▶ _Information supplied_
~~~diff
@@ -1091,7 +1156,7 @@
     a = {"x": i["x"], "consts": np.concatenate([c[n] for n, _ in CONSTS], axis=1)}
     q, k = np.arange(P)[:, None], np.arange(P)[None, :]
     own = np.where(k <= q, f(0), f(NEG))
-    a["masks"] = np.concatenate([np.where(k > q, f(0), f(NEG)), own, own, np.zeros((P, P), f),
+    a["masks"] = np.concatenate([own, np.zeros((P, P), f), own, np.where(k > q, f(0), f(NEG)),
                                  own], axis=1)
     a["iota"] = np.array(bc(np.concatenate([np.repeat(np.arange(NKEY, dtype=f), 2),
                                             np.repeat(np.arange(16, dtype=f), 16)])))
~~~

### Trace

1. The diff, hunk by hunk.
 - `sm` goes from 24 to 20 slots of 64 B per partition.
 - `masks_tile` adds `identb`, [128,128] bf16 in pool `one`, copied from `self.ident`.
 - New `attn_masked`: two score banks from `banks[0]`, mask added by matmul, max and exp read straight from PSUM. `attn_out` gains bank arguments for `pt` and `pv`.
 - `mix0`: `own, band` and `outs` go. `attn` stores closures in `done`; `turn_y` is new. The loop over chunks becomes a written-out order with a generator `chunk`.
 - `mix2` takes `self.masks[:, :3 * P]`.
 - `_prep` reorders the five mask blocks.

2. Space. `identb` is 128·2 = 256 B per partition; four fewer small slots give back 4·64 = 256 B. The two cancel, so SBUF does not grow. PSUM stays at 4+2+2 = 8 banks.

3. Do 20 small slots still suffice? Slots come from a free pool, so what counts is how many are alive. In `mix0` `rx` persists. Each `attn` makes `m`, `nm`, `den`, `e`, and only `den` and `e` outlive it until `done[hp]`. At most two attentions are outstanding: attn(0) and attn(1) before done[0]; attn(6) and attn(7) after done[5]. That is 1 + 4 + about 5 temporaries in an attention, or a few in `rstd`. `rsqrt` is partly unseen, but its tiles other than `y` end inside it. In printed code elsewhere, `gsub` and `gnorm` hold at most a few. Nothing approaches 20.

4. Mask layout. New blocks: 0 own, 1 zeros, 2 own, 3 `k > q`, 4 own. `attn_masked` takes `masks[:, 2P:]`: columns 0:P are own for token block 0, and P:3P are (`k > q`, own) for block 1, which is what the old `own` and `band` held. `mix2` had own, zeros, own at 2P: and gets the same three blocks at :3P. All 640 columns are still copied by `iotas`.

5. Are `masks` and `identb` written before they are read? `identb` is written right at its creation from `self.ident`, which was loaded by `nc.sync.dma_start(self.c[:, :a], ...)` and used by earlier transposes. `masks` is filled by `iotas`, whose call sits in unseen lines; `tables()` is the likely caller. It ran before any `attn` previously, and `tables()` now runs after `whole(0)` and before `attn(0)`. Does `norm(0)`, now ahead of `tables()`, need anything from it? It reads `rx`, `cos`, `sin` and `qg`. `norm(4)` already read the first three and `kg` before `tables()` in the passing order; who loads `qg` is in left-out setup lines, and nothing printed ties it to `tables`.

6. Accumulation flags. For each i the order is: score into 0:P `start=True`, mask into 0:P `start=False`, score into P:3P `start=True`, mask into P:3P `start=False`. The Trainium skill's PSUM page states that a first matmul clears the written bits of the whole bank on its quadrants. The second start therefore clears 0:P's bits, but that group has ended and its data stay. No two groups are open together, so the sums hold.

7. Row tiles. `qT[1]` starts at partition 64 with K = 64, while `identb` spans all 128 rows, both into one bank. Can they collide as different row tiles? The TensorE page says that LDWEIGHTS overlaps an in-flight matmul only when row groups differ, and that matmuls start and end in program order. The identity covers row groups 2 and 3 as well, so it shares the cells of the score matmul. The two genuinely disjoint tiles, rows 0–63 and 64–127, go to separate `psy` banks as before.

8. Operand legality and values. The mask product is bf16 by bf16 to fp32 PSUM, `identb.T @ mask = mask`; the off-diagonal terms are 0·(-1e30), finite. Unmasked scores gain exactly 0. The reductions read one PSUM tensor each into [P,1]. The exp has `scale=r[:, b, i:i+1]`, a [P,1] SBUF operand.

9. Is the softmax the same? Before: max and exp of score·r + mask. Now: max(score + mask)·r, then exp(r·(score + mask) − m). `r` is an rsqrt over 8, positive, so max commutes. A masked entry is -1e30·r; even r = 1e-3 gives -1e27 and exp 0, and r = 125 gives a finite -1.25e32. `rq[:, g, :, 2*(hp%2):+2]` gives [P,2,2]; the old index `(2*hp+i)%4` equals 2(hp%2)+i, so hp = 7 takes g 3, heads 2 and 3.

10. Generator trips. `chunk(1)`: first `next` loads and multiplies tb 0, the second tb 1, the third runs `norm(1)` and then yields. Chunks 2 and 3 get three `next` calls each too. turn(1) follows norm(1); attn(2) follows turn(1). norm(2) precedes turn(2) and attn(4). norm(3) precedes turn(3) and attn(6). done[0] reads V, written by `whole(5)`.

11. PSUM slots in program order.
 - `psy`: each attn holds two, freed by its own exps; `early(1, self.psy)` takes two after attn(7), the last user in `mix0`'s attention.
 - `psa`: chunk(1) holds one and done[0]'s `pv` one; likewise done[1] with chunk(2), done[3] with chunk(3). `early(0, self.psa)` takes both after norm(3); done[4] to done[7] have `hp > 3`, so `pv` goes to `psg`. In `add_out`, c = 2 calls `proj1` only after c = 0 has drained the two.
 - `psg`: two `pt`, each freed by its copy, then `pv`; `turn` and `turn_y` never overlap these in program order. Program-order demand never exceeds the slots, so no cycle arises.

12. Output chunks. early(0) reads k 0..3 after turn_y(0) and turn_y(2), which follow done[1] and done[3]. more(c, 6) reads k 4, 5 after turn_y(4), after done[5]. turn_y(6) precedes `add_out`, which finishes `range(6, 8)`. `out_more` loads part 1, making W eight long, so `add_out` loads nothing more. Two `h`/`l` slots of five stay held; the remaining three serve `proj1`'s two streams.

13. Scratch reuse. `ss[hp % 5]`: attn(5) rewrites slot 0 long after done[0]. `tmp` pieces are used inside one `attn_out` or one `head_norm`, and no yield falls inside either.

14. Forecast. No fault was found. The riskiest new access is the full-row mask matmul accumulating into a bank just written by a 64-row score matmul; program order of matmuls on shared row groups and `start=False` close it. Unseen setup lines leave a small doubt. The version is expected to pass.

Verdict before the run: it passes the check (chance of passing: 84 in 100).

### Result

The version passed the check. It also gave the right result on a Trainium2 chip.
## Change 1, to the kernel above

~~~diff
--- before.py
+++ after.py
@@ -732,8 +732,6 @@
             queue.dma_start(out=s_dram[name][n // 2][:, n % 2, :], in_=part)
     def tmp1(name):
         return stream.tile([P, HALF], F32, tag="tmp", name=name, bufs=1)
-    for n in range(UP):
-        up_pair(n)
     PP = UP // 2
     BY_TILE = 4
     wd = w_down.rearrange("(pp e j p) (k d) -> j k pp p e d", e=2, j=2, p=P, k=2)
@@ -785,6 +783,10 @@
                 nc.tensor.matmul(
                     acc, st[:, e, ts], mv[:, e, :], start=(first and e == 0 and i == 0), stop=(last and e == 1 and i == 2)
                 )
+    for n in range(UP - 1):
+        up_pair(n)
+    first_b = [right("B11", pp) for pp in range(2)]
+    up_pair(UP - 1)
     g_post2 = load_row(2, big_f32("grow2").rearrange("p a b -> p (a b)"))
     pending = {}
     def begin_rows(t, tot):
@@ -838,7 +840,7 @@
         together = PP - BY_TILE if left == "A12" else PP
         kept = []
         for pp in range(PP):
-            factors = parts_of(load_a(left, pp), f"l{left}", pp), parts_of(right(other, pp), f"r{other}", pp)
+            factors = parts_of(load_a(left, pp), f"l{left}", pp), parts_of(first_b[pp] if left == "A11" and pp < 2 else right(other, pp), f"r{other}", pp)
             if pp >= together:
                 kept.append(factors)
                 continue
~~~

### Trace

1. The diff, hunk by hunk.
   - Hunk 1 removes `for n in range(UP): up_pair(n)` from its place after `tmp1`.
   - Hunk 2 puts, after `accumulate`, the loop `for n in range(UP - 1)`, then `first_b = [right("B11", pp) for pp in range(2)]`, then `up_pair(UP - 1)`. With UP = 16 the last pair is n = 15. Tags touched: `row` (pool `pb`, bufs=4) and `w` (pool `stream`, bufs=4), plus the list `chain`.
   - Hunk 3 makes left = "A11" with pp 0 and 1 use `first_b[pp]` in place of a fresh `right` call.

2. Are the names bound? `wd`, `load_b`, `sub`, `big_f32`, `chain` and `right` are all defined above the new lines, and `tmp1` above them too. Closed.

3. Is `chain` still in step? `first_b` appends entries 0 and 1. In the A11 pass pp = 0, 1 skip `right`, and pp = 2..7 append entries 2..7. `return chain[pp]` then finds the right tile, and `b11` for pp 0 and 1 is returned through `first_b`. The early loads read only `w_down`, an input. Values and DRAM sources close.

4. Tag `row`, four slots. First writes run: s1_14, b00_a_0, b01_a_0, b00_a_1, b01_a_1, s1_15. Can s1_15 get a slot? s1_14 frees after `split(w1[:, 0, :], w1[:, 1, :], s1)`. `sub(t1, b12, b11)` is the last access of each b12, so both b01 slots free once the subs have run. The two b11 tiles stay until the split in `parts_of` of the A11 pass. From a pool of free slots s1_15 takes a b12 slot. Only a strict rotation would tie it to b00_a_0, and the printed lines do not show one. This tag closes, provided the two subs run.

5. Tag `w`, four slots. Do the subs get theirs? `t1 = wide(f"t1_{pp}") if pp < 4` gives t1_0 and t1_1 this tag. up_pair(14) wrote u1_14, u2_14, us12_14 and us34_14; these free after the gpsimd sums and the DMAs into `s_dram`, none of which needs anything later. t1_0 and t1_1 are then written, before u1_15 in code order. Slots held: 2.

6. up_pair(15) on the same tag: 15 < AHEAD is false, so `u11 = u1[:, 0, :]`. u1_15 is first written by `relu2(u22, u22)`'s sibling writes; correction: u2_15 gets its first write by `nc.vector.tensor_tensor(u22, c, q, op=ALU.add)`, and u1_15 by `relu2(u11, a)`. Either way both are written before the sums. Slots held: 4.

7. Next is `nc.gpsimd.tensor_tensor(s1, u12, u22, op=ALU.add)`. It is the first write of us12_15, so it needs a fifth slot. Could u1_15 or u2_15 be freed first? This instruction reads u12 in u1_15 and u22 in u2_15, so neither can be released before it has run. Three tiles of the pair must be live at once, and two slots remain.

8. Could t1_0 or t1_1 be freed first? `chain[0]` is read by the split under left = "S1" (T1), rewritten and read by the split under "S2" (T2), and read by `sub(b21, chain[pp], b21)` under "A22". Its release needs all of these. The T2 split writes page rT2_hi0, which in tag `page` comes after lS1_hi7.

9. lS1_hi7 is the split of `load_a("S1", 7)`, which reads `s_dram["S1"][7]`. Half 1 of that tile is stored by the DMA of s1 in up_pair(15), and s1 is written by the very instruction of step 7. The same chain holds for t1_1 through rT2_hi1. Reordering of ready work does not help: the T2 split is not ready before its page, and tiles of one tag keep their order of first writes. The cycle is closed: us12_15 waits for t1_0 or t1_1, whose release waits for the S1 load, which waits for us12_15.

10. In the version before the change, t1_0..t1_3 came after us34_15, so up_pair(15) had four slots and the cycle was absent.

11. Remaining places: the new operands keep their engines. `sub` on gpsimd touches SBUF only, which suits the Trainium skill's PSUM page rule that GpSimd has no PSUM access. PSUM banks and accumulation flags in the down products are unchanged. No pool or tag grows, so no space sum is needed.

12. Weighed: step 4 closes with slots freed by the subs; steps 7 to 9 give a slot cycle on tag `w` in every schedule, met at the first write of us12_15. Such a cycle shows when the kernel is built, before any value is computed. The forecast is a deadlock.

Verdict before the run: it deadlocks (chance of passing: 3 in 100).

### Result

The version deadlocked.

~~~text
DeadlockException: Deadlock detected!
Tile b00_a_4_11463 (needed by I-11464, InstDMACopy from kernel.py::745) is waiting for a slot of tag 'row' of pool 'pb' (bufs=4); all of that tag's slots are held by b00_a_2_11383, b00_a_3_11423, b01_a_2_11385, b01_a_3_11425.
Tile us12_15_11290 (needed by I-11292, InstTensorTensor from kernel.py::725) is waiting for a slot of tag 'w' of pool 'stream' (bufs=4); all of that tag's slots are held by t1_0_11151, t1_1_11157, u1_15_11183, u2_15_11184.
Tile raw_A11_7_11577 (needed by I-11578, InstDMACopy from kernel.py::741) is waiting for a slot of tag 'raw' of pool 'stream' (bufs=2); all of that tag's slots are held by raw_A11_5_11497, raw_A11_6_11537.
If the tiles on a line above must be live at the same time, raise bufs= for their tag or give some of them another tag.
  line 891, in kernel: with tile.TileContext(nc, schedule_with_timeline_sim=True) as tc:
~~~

▶ _What to produce_
An exact, complete copy of the lines above from the one with "10. Generator trips." through the one with "11. PSUM slots in program order." is the whole answer.

▶ _Exercise output_
10. Generator trips. `chunk(1)`: first `next` loads and multiplies tb 0, the second tb 1, the third runs `norm(1)` and then yields. Chunks 2 and 3 get three `next` calls each too. turn(1) follows norm(1); attn(2) follows turn(1). norm(2) precedes turn(2) and attn(4). norm(3) precedes turn(3) and attn(6). done[0] reads V, written by `whole(5)`.

11. PSUM slots in program order.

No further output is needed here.